[Data entries]
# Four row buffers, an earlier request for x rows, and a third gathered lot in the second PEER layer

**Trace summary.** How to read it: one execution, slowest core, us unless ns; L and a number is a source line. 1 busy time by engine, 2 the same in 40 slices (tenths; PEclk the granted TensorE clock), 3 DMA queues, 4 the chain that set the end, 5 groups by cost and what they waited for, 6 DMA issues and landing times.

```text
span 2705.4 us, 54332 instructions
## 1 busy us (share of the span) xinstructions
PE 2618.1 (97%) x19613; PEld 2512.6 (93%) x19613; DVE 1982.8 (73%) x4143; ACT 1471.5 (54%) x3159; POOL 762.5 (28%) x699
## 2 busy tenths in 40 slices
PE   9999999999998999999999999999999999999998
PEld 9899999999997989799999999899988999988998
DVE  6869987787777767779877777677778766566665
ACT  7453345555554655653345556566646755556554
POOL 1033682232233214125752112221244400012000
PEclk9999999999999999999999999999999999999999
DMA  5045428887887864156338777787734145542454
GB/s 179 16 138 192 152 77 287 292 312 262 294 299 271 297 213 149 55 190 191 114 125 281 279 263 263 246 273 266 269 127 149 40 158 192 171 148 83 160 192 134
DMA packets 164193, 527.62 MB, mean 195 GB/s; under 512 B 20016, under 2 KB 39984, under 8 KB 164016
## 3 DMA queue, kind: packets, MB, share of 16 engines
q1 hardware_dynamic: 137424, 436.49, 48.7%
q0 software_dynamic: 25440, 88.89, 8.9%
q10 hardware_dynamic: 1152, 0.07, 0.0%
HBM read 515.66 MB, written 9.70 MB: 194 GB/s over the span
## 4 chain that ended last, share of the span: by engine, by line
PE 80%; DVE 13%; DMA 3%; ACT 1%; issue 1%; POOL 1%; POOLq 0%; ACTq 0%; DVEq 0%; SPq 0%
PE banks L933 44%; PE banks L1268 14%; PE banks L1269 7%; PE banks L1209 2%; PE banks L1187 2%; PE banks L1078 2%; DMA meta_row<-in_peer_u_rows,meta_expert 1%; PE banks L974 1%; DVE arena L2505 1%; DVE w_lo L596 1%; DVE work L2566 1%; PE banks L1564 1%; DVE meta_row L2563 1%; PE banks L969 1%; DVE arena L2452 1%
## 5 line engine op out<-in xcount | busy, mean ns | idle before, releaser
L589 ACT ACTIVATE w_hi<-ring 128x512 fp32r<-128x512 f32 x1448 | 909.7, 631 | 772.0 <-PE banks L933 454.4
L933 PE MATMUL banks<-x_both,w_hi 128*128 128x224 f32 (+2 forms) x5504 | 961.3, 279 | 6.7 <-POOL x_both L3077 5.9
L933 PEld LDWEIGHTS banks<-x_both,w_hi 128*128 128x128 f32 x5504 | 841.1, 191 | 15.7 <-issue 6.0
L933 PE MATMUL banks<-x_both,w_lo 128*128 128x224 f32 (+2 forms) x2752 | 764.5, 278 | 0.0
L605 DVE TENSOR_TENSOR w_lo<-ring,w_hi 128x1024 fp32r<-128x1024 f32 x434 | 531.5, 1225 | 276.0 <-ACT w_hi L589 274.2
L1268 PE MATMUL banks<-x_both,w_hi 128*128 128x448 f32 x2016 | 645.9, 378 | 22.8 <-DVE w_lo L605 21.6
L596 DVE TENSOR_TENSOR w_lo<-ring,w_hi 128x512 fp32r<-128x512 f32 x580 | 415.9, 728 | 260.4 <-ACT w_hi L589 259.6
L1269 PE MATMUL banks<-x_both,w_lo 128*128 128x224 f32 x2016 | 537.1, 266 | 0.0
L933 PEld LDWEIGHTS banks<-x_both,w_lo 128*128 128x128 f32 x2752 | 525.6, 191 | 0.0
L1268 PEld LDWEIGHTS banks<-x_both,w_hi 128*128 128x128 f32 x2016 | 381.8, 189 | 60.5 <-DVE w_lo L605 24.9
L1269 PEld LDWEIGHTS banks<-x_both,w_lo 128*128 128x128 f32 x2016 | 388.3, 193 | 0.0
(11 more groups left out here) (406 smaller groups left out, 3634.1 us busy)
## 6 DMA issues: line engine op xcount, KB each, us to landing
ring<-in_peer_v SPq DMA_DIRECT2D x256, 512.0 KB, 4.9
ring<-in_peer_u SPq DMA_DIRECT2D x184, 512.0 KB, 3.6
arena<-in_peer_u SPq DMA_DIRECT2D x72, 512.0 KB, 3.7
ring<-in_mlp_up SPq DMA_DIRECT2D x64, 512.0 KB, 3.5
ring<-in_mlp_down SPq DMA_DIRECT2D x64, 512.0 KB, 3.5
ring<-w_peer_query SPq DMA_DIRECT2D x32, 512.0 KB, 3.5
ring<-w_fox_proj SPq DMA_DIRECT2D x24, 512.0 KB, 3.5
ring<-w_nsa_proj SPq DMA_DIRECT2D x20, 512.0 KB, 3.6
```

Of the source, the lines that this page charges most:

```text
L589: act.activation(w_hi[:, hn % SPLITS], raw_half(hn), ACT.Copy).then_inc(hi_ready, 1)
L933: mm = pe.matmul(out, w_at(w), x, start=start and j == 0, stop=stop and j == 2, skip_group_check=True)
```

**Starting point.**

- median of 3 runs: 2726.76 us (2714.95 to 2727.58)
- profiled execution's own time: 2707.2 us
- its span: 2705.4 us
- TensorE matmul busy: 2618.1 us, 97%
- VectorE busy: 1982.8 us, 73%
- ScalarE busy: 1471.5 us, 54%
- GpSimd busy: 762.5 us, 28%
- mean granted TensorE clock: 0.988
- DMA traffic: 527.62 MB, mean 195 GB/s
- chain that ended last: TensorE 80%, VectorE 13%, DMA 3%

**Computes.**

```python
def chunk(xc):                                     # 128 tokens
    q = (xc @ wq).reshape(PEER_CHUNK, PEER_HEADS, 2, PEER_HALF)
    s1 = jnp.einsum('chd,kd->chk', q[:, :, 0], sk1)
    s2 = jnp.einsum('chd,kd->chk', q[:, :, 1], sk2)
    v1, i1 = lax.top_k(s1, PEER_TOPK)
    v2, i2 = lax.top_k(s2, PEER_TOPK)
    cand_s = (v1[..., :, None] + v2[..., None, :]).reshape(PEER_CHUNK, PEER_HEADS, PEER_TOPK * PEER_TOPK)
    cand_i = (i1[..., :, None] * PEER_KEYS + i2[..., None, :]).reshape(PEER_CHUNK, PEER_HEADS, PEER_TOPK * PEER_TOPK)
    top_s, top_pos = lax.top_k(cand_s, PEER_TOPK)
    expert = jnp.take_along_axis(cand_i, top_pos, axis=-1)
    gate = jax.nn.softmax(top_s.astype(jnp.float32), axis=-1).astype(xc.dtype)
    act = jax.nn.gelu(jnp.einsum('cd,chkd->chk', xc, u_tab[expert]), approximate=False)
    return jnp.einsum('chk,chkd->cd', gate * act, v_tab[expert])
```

_Exercise:_
Would you copy each line of the records that contains "span"?

_Reply to the task:_
span 2705.4 us, 54332 instructions
## 1 busy us (share of the span) xinstructions
HBM read 515.66 MB, written 9.70 MB: 194 GB/s over the span
## 4 chain that ended last, share of the span: by engine, by line
- its span: 2705.4 us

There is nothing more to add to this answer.